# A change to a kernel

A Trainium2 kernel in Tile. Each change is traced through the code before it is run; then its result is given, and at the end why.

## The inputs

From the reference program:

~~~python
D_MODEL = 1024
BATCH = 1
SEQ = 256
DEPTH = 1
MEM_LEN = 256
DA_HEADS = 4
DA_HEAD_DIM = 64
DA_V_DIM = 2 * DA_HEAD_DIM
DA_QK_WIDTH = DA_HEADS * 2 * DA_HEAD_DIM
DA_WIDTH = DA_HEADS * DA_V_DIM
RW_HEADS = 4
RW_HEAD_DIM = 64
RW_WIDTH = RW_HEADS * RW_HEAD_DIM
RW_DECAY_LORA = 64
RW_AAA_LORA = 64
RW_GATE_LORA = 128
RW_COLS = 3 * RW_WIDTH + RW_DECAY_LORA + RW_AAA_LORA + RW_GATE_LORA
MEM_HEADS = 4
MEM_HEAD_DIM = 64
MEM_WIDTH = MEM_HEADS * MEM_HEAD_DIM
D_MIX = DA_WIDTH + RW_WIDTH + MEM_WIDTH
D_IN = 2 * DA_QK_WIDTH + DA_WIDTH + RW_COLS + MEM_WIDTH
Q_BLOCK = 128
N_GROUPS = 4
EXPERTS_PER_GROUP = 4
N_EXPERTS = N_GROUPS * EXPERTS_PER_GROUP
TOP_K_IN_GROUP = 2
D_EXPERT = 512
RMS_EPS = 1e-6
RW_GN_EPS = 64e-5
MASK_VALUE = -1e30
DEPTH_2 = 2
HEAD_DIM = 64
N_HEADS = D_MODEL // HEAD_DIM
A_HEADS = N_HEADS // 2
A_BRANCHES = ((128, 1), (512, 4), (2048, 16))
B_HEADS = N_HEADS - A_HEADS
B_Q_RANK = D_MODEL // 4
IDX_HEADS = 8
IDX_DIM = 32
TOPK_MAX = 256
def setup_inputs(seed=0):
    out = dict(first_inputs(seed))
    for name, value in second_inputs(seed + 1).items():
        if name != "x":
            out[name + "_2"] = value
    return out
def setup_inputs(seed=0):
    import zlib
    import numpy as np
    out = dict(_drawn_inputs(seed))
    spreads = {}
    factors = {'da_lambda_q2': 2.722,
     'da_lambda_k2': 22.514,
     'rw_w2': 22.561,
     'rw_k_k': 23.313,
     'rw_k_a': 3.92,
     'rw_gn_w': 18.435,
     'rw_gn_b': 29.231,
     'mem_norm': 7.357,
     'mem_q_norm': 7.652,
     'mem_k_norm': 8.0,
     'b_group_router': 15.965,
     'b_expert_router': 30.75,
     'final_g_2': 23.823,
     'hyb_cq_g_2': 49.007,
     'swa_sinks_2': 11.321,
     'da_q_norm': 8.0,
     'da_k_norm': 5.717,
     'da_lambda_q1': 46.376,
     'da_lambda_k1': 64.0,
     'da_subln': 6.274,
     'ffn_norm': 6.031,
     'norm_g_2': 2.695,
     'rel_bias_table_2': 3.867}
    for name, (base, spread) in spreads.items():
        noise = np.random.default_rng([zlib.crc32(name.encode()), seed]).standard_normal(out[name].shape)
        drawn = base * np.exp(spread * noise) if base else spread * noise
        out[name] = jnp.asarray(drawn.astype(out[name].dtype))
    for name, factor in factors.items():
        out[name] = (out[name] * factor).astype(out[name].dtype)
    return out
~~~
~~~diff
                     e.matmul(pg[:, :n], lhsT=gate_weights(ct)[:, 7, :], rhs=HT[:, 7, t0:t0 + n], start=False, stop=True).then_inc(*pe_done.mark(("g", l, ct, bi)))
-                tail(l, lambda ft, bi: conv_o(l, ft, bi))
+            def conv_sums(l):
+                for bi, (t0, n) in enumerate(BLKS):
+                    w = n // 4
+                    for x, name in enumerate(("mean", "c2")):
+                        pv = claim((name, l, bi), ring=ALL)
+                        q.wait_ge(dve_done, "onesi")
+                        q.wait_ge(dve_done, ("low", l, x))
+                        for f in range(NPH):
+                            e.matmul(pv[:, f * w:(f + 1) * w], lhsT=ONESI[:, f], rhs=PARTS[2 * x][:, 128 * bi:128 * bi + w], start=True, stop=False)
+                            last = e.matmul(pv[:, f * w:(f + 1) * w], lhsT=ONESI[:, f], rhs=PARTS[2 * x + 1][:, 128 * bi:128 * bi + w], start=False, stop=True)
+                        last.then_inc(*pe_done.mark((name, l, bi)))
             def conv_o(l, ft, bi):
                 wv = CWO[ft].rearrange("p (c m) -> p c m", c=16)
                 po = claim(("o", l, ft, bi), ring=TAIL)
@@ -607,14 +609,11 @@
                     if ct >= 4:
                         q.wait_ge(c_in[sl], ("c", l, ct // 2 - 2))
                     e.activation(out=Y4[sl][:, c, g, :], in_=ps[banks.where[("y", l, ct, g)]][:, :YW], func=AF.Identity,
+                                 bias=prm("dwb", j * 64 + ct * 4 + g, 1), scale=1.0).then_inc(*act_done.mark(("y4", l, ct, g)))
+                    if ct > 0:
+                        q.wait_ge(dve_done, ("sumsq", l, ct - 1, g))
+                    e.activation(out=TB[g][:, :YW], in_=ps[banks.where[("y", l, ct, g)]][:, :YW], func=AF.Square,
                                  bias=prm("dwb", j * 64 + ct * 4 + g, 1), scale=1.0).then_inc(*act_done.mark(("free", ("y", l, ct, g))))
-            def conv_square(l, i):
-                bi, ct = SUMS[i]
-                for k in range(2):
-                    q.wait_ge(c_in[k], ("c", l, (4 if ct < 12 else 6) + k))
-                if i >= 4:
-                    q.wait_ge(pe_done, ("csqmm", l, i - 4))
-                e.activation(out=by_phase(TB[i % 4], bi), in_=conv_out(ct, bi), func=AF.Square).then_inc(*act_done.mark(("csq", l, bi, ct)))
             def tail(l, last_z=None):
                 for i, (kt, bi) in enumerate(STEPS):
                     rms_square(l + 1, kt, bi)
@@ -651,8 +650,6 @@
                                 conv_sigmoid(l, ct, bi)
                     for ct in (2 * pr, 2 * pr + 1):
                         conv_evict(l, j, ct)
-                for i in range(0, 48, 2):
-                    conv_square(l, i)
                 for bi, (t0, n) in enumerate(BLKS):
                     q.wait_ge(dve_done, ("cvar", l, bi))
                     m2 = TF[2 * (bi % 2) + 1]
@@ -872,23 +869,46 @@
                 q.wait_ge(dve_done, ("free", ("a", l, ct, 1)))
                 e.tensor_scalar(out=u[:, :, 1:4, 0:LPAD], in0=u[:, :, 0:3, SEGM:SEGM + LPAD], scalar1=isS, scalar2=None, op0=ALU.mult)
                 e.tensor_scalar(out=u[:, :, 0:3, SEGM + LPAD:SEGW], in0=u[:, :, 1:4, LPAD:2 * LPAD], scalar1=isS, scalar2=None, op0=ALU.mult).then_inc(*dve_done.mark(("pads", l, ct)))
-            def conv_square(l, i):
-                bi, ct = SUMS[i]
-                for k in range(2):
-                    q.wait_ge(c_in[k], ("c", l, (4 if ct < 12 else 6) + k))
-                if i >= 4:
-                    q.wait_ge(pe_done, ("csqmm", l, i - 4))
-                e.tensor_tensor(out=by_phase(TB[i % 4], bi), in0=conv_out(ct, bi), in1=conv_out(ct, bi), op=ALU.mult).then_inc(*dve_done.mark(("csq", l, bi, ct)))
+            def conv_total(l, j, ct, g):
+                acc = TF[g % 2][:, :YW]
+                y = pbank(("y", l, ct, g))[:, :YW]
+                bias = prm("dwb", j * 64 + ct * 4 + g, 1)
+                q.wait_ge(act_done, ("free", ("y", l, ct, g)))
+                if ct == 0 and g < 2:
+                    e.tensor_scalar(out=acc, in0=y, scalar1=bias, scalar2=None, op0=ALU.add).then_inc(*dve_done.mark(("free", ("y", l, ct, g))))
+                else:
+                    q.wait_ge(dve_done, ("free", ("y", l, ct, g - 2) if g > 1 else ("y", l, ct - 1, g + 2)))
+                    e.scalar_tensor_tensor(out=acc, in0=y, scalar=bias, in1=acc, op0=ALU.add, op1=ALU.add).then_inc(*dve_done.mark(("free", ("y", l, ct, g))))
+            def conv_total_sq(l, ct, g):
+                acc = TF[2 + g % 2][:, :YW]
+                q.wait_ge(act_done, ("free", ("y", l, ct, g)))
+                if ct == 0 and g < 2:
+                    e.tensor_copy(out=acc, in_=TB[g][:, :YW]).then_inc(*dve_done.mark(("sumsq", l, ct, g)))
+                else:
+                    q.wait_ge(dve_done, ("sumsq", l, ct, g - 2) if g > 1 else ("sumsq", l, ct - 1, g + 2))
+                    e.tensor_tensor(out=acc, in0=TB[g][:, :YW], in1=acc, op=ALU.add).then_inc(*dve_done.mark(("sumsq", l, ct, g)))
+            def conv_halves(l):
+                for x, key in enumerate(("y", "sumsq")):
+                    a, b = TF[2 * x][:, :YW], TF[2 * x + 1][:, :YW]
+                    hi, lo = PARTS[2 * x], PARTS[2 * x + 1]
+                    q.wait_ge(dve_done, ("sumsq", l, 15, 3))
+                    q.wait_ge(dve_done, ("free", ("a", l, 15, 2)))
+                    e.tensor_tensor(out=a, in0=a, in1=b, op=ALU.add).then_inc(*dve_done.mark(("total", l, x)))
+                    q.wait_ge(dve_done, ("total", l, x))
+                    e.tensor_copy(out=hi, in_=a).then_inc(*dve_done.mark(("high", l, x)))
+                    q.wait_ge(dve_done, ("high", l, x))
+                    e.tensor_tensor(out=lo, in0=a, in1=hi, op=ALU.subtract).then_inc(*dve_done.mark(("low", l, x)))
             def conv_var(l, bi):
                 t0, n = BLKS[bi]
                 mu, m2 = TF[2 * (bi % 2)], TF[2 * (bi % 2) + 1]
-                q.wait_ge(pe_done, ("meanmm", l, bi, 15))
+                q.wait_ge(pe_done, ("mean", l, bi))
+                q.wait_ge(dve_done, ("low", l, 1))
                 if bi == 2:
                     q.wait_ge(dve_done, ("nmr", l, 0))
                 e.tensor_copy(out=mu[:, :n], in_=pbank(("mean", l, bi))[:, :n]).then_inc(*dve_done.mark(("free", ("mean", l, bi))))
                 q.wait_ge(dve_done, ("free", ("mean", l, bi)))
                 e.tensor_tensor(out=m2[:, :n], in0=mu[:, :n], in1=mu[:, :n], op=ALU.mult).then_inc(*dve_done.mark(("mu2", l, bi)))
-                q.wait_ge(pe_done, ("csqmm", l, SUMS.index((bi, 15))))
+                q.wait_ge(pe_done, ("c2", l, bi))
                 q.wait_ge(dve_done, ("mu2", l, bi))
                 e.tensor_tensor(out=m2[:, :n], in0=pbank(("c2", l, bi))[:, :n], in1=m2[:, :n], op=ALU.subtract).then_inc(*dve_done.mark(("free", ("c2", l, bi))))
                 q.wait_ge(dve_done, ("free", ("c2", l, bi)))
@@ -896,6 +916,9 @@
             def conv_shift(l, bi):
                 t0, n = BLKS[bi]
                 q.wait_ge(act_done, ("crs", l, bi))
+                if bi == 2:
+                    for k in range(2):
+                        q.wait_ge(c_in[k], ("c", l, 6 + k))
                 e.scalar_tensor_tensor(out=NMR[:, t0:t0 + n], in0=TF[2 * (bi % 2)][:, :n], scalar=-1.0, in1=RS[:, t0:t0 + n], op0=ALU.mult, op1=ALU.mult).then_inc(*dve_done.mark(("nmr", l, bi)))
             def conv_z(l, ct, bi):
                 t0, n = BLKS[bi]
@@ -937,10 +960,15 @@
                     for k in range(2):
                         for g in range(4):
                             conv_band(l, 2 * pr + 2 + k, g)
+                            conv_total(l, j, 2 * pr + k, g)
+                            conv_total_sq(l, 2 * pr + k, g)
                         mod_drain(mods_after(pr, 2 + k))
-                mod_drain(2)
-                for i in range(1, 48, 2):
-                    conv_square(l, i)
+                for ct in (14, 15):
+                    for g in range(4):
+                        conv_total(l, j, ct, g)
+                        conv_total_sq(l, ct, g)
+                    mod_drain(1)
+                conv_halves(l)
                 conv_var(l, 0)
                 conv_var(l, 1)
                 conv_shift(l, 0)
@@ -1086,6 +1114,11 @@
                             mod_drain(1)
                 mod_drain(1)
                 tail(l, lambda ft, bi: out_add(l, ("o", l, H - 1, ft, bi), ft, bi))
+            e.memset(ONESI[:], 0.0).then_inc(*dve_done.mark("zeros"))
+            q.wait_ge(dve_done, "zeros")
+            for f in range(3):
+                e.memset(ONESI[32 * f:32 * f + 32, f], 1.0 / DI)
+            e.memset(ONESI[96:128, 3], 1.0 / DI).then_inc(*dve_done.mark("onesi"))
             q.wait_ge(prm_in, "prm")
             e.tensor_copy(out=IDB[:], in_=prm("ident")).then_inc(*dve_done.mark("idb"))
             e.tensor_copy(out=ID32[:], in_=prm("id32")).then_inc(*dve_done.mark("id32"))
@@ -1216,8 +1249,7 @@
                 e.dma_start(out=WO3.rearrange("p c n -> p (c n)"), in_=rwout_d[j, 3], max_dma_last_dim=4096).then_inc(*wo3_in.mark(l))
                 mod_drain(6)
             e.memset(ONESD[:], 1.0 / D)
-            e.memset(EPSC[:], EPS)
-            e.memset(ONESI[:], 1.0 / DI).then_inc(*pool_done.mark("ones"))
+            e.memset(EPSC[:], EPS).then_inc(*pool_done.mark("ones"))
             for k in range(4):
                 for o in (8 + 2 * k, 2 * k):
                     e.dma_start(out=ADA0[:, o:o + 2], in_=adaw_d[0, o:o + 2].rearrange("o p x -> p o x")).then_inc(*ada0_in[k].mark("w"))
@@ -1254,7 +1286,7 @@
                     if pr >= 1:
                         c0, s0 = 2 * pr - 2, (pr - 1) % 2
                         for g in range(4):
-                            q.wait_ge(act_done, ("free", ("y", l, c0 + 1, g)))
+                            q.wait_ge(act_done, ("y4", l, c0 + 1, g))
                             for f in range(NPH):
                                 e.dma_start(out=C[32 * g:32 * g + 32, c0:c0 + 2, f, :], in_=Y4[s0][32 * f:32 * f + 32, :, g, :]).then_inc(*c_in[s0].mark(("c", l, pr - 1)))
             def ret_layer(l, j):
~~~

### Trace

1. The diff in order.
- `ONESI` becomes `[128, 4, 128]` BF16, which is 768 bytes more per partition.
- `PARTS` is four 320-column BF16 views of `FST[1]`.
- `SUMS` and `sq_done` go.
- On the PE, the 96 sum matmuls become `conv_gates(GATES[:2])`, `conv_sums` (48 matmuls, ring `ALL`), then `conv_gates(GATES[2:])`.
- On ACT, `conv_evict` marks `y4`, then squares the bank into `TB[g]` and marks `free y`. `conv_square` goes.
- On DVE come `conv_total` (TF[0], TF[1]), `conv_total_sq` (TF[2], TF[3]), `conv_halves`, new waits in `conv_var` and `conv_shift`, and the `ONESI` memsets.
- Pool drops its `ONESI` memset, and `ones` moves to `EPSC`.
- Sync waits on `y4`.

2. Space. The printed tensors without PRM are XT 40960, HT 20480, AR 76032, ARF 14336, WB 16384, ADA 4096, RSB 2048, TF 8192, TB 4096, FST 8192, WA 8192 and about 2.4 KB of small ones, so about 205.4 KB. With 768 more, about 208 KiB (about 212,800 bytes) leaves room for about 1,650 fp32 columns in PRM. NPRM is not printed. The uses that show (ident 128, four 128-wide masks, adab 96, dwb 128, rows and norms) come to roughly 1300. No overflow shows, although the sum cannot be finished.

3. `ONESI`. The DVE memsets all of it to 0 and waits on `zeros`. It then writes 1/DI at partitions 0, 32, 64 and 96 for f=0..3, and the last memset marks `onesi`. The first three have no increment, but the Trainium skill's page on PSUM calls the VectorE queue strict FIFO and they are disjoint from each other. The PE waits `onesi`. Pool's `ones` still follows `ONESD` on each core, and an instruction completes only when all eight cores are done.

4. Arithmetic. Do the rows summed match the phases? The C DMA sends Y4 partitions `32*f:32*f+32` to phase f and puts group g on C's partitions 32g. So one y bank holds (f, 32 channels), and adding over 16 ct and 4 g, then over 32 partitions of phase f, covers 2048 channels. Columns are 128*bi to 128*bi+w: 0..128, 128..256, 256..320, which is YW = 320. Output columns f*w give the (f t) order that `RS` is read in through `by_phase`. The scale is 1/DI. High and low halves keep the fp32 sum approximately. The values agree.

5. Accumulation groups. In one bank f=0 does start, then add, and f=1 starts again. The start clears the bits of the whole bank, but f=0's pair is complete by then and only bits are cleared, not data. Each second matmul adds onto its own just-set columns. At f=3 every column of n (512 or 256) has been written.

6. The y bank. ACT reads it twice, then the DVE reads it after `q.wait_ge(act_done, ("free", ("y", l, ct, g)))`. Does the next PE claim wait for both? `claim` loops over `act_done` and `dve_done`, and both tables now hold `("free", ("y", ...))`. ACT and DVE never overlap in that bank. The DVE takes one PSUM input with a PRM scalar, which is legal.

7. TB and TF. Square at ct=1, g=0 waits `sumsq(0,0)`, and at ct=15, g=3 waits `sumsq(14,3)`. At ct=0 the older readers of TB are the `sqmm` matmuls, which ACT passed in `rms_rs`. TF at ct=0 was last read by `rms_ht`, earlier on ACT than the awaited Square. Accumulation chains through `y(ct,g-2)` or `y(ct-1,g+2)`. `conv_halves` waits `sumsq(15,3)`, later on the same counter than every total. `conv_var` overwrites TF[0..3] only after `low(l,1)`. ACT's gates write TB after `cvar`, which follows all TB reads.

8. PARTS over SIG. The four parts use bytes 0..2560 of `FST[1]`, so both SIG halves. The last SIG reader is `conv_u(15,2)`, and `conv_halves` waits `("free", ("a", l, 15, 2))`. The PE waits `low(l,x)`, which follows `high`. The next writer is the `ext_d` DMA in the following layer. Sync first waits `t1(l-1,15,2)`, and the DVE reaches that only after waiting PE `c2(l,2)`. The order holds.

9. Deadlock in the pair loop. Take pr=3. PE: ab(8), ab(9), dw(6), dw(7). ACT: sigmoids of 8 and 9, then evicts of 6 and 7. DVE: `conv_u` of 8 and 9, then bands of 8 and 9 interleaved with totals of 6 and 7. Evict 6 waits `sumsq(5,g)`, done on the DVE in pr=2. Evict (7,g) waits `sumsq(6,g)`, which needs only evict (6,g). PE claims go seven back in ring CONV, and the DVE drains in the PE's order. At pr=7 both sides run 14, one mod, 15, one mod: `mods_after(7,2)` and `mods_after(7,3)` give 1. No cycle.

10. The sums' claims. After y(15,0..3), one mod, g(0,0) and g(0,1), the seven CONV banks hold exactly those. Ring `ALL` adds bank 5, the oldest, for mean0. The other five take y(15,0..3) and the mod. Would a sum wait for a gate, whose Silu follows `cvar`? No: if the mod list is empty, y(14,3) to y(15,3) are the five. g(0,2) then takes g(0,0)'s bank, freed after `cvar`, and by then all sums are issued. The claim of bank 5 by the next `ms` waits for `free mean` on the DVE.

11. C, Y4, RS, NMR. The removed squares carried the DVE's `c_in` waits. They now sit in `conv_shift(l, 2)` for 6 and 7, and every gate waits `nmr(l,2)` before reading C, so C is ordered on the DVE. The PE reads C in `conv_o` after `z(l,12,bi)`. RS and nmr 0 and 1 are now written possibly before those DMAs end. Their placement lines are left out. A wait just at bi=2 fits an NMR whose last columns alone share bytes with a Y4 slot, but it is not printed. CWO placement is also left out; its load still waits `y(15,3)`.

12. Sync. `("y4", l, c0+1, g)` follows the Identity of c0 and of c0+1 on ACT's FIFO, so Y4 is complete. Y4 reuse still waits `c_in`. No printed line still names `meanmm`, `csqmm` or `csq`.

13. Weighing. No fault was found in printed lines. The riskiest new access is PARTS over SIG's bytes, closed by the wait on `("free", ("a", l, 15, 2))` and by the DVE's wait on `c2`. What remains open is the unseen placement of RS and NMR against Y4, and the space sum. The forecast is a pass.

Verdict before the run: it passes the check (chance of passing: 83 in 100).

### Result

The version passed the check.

Your instructions
All lines above between those holding "cores are done." and "4. Arithmetic. Do", inclusive, must be set down unchanged, and no other line may be included.

Result for this exercise
3. `ONESI`. The DVE memsets all of it to 0 and waits on `zeros`. It then writes 1/DI at partitions 0, 32, 64 and 96 for f=0..3, and the last memset marks `onesi`. The first three have no increment, but the Trainium skill's page on PSUM calls the VectorE queue strict FIFO and they are disjoint from each other. The PE waits `onesi`. Pool's `ones` still follows `ONESD` on each core, and an instruction completes only when all eight cores are done.

4. Arithmetic. Do the rows summed match the phases? The C DMA sends Y4 partitions `32*f:32*f+32` to phase f and puts group g on C's partitions 32g. So one y bank holds (f, 32 channels), and adding over 16 ct and 4 g, then over 32 partitions of phase f, covers 2048 channels. Columns are 128*bi to 128*bi+w: 0..128, 128..256, 256..320, which is YW = 320. Output columns f*w give the (f t) order that `RS` is read in through `by_phase`. The scale is 1/DI. High and low halves keep the fp32 sum approximately. The values agree.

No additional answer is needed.